Look below for the line containing "- add_weights: (512,768)"; from there, print each line exactly up to and including the line containing "6. Two readers", and stop.

##### Exercise material

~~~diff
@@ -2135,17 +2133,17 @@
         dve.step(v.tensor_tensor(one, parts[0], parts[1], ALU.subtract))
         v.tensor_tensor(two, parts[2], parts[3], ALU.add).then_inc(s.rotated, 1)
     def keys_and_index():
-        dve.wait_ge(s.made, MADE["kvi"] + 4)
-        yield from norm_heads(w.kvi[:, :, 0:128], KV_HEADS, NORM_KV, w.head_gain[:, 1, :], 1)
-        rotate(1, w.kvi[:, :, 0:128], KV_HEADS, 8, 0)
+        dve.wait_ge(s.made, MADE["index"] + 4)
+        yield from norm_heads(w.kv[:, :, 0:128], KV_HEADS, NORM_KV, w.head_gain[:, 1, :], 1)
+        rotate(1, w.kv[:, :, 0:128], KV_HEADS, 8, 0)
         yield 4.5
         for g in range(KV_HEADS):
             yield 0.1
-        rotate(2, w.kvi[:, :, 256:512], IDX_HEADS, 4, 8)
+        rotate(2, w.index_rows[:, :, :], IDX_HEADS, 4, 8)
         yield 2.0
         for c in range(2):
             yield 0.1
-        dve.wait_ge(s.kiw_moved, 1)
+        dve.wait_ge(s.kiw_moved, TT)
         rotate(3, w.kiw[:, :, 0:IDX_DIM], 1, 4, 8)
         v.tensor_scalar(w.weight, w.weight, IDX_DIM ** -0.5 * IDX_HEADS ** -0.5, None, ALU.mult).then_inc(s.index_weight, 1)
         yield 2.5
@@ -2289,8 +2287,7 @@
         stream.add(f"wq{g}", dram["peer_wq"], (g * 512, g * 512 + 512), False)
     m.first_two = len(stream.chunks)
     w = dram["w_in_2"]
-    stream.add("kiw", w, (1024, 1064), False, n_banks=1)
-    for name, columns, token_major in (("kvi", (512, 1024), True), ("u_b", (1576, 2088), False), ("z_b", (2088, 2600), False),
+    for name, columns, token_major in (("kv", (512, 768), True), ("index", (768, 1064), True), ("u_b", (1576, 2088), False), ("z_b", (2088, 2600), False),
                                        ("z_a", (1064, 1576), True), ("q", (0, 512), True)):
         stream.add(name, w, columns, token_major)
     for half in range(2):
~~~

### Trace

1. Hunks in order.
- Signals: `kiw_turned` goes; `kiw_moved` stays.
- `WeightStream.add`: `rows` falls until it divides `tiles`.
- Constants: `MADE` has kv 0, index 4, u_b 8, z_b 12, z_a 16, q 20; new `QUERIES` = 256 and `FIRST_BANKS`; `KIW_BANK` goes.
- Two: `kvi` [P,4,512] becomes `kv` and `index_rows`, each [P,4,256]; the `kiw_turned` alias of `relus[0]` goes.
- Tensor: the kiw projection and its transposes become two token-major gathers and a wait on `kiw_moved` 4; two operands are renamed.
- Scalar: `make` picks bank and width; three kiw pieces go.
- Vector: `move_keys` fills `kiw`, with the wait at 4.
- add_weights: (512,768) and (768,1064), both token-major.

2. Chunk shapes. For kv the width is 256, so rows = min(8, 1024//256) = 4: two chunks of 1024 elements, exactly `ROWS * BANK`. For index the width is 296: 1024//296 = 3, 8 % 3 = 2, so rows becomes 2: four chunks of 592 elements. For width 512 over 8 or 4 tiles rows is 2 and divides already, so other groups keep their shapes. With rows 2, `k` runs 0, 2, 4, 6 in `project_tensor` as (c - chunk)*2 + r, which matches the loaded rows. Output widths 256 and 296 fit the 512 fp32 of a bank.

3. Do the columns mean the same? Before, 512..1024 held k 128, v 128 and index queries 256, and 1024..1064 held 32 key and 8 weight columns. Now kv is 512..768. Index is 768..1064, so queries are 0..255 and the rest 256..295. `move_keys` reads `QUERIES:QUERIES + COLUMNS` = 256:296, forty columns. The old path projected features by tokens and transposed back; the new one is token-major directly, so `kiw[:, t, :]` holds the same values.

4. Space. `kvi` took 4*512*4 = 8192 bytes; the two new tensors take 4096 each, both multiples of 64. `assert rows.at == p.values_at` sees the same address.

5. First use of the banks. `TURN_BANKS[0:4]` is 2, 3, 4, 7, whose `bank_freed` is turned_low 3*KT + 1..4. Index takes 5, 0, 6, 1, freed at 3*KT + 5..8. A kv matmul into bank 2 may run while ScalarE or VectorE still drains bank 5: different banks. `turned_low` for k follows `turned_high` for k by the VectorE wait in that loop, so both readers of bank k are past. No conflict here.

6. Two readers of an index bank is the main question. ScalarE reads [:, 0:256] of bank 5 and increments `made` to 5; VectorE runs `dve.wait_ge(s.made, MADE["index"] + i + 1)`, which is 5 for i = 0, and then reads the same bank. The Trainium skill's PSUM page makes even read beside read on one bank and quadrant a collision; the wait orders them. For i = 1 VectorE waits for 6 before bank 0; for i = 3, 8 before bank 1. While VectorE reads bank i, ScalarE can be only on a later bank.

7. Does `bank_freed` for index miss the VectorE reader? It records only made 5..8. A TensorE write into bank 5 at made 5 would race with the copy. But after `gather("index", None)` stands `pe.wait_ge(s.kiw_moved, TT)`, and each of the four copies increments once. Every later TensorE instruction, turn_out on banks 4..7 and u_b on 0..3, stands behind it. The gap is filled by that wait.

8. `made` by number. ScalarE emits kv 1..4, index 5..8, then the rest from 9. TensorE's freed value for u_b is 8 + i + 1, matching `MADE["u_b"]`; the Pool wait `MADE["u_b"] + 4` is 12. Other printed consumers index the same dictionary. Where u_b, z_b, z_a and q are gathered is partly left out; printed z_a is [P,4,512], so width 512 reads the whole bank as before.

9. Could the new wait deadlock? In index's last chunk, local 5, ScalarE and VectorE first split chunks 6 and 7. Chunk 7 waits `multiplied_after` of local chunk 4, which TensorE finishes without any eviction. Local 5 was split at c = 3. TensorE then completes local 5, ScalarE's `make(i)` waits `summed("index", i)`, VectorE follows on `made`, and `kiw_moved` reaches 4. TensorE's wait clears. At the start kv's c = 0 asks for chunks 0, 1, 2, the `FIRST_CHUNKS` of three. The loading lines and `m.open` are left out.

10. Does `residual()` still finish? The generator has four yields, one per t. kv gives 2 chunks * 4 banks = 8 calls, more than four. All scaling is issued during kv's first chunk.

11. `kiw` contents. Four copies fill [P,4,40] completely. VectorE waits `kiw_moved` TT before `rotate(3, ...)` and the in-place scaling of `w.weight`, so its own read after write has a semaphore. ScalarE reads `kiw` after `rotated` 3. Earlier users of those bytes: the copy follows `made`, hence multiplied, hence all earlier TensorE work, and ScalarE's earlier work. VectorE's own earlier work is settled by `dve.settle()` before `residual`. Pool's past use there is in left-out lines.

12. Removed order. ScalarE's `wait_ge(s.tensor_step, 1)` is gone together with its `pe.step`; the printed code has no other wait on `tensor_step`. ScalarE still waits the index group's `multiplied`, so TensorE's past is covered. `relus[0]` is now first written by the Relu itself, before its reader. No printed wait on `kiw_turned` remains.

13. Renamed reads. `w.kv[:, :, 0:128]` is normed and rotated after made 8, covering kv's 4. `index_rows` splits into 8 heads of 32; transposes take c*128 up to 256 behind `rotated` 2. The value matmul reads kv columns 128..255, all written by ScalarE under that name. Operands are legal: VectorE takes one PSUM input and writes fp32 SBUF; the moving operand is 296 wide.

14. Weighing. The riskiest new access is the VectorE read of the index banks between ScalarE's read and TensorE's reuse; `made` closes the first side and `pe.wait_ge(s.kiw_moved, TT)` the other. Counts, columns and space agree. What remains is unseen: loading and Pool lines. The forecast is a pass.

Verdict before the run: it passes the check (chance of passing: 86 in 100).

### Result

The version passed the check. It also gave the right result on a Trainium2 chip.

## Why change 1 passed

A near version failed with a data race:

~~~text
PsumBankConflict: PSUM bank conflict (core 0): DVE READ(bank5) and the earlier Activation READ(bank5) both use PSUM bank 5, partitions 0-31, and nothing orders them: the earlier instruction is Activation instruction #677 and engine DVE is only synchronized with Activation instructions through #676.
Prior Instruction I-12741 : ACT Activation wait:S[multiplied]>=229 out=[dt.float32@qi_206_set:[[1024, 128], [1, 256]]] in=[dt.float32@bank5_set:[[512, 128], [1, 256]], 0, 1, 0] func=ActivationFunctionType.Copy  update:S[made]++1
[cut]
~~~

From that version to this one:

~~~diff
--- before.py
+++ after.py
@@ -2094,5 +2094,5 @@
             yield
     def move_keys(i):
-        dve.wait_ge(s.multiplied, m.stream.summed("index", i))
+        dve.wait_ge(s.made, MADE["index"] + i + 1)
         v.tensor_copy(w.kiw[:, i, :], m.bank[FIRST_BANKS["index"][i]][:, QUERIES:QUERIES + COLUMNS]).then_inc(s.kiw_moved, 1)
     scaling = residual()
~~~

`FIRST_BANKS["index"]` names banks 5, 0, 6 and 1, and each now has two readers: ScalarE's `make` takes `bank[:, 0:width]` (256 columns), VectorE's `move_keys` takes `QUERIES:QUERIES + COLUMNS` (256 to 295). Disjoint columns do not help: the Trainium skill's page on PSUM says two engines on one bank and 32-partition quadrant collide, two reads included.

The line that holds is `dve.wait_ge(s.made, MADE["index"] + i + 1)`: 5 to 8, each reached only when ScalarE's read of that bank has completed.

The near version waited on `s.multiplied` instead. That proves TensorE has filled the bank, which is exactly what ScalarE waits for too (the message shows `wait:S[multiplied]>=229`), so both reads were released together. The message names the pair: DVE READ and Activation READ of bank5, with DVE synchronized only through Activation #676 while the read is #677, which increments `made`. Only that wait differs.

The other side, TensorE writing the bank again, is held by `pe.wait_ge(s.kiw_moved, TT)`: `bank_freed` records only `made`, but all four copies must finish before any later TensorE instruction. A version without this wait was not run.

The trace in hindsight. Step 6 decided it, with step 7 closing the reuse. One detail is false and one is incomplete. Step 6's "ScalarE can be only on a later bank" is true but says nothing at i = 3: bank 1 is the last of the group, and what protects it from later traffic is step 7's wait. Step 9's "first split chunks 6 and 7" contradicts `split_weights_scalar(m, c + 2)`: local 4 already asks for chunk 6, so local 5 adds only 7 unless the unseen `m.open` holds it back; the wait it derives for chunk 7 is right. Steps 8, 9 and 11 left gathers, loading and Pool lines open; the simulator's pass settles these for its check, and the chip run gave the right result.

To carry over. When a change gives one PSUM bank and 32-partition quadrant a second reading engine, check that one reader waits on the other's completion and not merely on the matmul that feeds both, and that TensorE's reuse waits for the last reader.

##########

* [Task output]:
- add_weights: (512,768) and (768,1064), both token-major.

2. Chunk shapes. For kv the width is 256, so rows = min(8, 1024//256) = 4: two chunks of 1024 elements, exactly `ROWS * BANK`. For index the width is 296: 1024//296 = 3, 8 % 3 = 2, so rows becomes 2: four chunks of 592 elements. For width 512 over 8 or 4 tiles rows is 2 and divides already, so other groups keep their shapes. With rows 2, `k` runs 0, 2, 4, 6 in `project_tensor` as (c - chunk)*2 + r, which matches the loaded rows. Output widths 256 and 296 fit the 512 fp32 of a bank.

3. Do the columns mean the same? Before, 512..1024 held k 128, v 128 and index queries 256, and 1024..1064 held 32 key and 8 weight columns. Now kv is 512..768. Index is 768..1064, so queries are 0..255 and the rest 256..295. `move_keys` reads `QUERIES:QUERIES + COLUMNS` = 256:296, forty columns. The old path projected features by tokens and transposed back; the new one is token-major directly, so `kiw[:, t, :]` holds the same values.

4. Space. `kvi` took 4*512*4 = 8192 bytes; the two new tensors take 4096 each, both multiples of 64. `assert rows.at == p.values_at` sees the same address.

5. First use of the banks. `TURN_BANKS[0:4]` is 2, 3, 4, 7, whose `bank_freed` is turned_low 3*KT + 1..4. Index takes 5, 0, 6, 1, freed at 3*KT + 5..8. A kv matmul into bank 2 may run while ScalarE or VectorE still drains bank 5: different banks. `turned_low` for k follows `turned_high` for k by the VectorE wait in that loop, so both readers of bank k are past. No conflict here.

6. Two readers of an index bank is the main question. ScalarE reads [:, 0:256] of bank 5 and increments `made` to 5; VectorE runs `dve.wait_ge(s.made, MADE["index"] + i + 1)`, which is 5 for i = 0, and then reads the same bank. The Trainium skill's PSUM page makes even read beside read on one bank and quadrant a collision; the wait orders them. For i = 1 VectorE waits for 6 before bank 0; for i = 3, 8 before bank 1. While VectorE reads bank i, ScalarE can be only on a later bank.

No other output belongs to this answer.